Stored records
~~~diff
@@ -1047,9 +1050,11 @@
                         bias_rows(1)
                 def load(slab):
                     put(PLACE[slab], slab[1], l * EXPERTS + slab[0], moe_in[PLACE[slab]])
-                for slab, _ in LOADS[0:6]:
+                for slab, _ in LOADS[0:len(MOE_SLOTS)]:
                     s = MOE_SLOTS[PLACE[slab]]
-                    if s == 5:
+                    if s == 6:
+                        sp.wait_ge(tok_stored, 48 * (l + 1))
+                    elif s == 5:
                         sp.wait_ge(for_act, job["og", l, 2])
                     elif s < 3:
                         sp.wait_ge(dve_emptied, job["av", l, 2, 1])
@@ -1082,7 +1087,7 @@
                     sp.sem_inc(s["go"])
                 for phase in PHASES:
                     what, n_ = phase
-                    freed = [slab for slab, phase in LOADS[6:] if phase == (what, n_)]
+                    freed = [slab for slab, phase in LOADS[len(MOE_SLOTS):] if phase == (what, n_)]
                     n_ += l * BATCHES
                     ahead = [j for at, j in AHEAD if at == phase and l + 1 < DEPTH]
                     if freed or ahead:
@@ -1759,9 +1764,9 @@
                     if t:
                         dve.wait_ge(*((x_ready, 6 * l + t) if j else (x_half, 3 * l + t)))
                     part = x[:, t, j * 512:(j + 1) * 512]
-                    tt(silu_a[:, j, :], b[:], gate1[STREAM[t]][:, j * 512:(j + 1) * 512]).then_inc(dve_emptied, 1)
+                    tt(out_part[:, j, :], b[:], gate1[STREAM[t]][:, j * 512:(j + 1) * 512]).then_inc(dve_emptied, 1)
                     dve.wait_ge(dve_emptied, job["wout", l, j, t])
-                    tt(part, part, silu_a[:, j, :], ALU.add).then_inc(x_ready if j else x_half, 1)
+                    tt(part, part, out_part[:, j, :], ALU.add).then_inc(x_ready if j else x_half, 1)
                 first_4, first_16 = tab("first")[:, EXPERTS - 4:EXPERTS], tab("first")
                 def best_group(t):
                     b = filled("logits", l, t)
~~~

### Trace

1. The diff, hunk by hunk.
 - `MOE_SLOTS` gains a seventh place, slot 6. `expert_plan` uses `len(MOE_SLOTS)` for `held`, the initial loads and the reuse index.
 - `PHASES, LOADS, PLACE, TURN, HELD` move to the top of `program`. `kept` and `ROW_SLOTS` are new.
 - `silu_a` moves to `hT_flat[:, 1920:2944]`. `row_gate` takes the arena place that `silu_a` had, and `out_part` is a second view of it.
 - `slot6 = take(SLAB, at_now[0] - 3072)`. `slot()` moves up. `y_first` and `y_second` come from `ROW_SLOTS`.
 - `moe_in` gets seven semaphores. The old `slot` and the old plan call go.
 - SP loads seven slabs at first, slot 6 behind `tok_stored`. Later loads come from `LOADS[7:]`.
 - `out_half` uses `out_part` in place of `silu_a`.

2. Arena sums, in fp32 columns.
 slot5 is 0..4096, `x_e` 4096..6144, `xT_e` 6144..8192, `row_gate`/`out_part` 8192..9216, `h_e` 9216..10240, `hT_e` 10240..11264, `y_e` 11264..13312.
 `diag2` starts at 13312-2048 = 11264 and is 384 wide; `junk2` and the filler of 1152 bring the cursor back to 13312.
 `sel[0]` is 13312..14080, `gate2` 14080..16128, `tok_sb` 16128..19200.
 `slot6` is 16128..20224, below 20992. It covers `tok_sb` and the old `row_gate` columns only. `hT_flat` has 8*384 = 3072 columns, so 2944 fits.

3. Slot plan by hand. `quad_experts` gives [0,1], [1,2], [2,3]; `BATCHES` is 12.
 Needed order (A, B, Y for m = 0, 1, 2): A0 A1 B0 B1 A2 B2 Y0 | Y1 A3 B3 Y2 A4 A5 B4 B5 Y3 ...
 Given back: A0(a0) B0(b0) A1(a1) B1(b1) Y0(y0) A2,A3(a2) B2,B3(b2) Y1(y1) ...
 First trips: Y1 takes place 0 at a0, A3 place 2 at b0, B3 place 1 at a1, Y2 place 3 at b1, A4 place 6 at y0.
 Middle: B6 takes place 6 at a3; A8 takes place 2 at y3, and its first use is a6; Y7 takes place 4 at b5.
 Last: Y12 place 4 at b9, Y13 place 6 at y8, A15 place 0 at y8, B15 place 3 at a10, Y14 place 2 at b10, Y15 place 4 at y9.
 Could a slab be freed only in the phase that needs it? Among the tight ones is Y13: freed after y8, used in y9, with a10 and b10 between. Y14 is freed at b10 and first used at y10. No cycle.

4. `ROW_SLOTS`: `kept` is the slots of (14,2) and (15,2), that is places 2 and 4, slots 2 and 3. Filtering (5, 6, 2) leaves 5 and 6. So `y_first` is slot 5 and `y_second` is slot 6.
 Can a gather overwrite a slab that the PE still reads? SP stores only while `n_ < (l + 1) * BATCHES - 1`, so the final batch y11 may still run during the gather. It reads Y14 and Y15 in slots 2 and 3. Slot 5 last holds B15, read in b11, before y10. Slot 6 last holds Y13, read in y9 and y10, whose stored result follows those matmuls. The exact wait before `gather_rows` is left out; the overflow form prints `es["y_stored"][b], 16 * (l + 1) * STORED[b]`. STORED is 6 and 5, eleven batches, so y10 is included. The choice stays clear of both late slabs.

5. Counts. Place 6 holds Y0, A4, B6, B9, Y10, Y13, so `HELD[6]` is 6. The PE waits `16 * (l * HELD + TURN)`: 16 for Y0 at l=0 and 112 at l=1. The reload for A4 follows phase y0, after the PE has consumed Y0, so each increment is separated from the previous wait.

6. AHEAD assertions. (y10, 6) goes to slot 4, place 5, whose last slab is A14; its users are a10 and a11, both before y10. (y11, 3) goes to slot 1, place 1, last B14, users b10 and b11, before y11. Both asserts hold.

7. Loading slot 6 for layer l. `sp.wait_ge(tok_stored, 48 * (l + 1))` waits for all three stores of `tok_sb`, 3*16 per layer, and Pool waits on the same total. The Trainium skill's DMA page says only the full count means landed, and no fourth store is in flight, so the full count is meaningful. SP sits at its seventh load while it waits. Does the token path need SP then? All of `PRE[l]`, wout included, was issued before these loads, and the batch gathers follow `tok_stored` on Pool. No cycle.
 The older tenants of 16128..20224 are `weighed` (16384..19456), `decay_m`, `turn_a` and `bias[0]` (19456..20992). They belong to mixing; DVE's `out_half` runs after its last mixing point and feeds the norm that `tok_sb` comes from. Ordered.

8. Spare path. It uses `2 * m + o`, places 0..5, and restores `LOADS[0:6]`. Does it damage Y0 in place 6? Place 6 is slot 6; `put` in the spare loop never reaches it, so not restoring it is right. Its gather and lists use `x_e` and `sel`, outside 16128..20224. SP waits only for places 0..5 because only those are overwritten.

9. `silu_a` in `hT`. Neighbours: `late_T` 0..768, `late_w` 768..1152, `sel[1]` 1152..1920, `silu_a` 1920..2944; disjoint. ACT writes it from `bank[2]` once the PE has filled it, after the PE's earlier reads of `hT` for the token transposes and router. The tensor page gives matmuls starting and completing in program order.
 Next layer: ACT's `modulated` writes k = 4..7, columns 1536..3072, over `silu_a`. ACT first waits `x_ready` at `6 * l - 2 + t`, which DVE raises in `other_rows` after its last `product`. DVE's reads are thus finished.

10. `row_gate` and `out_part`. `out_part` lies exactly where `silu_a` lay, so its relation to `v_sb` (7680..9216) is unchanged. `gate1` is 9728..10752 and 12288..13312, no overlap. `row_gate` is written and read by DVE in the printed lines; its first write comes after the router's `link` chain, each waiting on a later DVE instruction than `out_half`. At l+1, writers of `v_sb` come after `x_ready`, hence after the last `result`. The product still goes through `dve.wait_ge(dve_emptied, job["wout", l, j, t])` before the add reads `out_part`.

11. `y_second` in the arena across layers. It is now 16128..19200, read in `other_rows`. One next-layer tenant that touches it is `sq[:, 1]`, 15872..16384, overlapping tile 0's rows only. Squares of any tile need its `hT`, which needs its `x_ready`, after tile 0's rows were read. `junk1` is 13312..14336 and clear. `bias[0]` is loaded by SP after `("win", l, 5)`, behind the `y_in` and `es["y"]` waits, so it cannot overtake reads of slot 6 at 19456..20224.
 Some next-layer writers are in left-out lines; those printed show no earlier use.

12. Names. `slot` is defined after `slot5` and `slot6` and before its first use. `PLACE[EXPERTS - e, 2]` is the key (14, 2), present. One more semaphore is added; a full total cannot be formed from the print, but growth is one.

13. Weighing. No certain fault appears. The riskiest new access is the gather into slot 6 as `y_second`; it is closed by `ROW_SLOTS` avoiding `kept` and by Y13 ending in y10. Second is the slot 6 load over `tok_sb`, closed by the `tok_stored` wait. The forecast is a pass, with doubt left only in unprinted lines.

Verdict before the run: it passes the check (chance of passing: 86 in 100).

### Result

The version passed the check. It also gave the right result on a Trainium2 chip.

==

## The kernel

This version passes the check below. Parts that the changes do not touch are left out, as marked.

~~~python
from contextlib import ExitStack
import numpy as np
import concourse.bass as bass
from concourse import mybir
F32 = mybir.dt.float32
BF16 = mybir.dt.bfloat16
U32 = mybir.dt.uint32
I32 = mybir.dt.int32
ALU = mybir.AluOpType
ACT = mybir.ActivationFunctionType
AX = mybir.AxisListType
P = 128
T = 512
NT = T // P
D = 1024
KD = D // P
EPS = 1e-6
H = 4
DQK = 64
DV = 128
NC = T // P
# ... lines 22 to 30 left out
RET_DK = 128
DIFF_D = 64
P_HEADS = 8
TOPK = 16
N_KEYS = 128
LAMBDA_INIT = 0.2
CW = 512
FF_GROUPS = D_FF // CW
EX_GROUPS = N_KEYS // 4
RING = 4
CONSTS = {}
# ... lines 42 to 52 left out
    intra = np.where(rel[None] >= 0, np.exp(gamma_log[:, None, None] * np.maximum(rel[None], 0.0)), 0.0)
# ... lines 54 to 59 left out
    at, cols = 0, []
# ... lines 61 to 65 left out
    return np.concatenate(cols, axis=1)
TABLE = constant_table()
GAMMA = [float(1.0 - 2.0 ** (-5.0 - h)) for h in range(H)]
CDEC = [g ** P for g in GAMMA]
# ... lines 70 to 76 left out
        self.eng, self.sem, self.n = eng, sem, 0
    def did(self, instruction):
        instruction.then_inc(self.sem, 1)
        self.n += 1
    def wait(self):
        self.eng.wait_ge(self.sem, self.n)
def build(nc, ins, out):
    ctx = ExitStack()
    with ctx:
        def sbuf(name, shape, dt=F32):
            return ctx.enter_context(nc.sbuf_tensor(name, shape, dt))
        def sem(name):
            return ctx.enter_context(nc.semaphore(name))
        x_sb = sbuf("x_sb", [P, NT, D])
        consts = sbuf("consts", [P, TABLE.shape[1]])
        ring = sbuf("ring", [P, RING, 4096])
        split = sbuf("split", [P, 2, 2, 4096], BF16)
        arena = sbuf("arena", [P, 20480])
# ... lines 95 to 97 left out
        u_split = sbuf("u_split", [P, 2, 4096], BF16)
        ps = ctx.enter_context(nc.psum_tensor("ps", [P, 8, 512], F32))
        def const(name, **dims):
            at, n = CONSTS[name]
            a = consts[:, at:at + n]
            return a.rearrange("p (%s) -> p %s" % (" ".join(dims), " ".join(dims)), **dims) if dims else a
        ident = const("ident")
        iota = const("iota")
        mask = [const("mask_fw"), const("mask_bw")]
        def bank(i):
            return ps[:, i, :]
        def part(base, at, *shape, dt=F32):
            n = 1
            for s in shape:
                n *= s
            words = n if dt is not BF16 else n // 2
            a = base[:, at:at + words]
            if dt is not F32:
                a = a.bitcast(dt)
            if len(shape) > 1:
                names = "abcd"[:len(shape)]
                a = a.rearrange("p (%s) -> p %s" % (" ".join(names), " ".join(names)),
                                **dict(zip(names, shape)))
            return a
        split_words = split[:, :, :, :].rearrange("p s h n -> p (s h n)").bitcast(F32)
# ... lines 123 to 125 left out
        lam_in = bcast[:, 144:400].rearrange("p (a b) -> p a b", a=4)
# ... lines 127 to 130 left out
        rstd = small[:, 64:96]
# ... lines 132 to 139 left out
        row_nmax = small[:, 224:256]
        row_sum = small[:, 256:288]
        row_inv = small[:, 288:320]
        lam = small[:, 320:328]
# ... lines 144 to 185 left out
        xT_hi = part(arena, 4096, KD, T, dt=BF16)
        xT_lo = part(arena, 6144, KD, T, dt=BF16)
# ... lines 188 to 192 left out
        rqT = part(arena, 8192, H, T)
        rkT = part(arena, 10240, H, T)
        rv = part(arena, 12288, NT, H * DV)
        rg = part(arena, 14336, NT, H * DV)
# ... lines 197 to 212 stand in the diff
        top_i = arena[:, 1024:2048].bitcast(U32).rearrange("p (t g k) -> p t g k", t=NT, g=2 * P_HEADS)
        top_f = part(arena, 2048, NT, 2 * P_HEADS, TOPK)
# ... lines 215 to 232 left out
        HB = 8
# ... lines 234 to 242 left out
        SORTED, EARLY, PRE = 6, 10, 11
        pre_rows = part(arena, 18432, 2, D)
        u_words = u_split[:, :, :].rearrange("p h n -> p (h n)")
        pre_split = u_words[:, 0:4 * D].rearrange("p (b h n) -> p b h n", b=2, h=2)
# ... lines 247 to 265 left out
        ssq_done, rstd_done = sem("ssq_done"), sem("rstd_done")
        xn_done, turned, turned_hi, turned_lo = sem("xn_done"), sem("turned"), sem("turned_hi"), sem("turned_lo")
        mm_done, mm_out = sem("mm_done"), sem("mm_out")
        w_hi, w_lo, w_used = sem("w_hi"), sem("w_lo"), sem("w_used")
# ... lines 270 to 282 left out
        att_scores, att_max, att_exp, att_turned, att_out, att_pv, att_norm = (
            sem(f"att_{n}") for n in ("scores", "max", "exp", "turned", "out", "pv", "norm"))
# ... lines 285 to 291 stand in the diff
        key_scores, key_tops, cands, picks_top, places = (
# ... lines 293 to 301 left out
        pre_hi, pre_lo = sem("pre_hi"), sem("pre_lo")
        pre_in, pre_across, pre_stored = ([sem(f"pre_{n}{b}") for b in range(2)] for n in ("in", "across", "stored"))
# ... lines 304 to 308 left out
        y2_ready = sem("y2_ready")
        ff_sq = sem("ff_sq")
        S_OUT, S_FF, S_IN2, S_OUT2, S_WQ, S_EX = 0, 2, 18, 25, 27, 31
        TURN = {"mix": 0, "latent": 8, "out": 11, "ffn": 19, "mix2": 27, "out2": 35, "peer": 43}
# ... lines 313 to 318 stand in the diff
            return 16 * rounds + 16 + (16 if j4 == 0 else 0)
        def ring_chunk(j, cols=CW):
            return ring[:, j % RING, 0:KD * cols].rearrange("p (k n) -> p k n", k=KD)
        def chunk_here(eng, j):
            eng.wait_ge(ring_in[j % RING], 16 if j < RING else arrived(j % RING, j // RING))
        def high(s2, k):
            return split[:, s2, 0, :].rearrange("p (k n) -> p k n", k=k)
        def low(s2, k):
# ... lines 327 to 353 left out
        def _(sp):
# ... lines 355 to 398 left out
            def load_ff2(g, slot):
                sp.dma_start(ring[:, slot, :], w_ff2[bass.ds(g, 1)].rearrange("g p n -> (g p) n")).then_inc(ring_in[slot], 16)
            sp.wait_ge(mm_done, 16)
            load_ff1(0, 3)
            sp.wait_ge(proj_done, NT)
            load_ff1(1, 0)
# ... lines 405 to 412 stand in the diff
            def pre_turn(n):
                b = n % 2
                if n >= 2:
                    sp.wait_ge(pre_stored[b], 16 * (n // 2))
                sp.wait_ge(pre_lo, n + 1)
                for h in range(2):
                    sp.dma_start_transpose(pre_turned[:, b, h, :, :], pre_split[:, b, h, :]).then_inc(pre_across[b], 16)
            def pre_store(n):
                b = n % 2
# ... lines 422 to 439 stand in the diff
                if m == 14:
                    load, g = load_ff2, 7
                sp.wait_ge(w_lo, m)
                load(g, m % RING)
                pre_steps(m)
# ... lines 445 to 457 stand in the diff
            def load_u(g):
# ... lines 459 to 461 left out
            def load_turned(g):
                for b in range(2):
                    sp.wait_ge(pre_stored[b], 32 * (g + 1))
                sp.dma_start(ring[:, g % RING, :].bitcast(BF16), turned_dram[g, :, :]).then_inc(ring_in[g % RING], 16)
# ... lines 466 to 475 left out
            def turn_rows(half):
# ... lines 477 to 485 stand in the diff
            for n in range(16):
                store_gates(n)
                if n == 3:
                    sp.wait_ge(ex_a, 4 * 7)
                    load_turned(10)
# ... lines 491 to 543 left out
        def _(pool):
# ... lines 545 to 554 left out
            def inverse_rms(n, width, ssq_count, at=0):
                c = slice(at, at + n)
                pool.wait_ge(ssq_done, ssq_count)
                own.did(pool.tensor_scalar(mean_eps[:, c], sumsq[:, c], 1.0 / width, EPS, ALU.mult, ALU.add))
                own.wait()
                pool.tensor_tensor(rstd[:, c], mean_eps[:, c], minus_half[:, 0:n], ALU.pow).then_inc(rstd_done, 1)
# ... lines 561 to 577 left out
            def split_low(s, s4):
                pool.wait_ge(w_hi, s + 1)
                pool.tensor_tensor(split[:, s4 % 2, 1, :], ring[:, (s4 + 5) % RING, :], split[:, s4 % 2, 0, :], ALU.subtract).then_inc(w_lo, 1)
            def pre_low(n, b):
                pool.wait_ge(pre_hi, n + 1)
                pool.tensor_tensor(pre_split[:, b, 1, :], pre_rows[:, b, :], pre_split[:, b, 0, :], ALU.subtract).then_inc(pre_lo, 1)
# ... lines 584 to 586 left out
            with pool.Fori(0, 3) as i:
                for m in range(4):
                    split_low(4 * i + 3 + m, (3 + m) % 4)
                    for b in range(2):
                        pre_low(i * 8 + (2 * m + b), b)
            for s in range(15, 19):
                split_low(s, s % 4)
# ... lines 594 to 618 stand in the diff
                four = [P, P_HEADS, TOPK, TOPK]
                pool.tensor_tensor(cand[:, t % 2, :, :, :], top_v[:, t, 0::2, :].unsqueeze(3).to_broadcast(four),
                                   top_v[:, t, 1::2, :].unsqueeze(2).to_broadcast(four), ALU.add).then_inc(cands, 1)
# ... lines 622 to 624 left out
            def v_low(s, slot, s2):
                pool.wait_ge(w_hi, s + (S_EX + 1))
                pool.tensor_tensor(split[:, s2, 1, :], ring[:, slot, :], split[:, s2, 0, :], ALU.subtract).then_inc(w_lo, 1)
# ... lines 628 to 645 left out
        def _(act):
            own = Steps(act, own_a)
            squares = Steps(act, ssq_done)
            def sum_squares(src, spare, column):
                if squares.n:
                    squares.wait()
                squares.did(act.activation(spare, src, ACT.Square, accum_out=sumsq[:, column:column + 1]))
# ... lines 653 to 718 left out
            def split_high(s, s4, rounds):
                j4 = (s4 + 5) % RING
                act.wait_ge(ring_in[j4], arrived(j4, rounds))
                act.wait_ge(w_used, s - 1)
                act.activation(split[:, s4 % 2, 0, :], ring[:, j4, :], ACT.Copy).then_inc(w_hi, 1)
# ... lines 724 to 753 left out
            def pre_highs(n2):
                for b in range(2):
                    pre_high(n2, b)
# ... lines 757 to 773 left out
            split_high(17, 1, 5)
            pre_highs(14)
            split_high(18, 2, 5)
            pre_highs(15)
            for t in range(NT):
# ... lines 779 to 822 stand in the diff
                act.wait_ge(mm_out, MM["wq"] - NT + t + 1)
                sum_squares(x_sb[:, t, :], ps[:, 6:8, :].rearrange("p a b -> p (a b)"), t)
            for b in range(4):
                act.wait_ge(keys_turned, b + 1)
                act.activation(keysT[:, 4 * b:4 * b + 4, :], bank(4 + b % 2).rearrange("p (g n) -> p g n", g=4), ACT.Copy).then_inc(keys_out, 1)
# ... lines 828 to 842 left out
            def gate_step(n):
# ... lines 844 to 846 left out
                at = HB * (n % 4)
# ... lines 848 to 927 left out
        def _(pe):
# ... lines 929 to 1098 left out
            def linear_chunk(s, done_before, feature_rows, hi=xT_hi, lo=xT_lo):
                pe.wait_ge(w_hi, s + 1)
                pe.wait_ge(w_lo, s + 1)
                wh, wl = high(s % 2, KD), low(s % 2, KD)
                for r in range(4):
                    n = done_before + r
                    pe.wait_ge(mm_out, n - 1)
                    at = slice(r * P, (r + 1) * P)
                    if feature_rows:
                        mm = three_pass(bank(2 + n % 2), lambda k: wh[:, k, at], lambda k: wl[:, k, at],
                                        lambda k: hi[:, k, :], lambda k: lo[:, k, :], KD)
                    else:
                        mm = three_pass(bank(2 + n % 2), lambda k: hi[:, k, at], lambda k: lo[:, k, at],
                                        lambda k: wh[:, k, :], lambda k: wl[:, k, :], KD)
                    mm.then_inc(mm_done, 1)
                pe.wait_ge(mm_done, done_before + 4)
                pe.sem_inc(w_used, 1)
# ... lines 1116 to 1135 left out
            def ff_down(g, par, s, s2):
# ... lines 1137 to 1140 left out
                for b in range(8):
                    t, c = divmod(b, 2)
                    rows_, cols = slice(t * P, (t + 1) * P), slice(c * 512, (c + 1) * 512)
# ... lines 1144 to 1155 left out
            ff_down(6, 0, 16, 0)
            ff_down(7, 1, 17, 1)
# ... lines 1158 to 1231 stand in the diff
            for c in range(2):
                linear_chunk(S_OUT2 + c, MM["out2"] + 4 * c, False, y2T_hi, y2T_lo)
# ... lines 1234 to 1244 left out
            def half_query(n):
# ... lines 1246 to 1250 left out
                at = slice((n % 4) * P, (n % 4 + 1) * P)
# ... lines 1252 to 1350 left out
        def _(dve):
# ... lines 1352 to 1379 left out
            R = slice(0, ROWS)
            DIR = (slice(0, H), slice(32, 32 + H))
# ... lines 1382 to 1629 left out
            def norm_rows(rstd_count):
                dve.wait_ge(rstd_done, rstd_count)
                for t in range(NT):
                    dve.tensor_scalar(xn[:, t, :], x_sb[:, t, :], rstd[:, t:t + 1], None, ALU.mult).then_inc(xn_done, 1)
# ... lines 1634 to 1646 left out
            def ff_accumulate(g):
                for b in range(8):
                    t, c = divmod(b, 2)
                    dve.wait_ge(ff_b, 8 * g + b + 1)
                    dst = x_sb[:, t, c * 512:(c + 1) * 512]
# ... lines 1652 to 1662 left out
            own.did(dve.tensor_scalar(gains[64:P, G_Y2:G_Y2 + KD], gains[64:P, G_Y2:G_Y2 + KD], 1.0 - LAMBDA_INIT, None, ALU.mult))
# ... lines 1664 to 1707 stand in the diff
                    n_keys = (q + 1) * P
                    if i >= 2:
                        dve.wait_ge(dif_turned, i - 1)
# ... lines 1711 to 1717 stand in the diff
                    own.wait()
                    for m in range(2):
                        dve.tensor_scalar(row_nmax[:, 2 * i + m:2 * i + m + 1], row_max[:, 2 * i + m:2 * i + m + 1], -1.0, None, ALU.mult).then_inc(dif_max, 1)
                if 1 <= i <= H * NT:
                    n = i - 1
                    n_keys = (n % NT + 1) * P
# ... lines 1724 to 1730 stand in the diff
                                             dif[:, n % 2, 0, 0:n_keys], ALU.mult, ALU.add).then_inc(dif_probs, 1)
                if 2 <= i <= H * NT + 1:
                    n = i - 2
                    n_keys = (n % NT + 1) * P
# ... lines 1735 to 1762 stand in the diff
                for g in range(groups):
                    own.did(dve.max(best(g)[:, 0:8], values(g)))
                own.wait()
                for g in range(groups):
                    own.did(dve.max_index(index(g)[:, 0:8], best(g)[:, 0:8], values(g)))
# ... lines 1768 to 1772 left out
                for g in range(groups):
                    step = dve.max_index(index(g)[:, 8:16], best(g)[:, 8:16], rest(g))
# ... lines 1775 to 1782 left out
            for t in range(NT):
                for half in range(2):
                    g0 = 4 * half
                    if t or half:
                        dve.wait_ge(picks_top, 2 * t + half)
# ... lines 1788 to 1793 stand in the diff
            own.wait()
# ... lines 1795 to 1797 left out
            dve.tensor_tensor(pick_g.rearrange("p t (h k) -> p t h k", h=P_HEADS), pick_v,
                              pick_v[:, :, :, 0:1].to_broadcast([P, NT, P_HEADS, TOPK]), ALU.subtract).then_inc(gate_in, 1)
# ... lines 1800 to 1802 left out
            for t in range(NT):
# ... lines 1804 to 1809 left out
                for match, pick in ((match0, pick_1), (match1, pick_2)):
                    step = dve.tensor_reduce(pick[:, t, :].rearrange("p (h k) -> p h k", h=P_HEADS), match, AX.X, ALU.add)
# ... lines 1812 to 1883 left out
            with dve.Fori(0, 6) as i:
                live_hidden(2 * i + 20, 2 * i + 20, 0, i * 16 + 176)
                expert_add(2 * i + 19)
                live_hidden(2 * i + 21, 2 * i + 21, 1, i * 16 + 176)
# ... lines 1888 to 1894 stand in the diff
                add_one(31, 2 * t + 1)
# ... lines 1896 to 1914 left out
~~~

■ **Aim of the task**: As listed above, the lines from the line with "6 at 19456..20224." to the line with "The version passed" are to be echoed exactly, with both ends included and nothing added.

■ **Task result**:
11. `y_second` in the arena across layers. It is now 16128..19200, read in `other_rows`. One next-layer tenant that touches it is `sq[:, 1]`, 15872..16384, overlapping tile 0's rows only. Squares of any tile need its `hT`, which needs its `x_ready`, after tile 0's rows were read. `junk1` is 13312..14336 and clear. `bias[0]` is loaded by SP after `("win", l, 5)`, behind the `y_in` and `es["y"]` waits, so it cannot overtake reads of slot 6 at 19456..20224.
 Some next-layer writers are in left-out lines; those printed show no earlier use.

12. Names. `slot` is defined after `slot5` and `slot6` and before its first use. `PLACE[EXPERTS - e, 2]` is the key (14, 2), present. One more semaphore is added; a full total cannot be formed from the print, but growth is one.

13. Weighing. No certain fault appears. The riskiest new access is the gather into slot 6 as `y_second`; it is closed by `ROW_SLOTS` avoiding `kept` and by Y13 ending in y10. Second is the slot 6 load over `tok_sb`, closed by the `tok_stored` wait. The forecast is a pass, with doubt left only in unprinted lines.

Verdict before the run: it passes the check (chance of passing: 86 in 100).

### Result

The version passed the check. It also gave the right result on a Trainium2 chip.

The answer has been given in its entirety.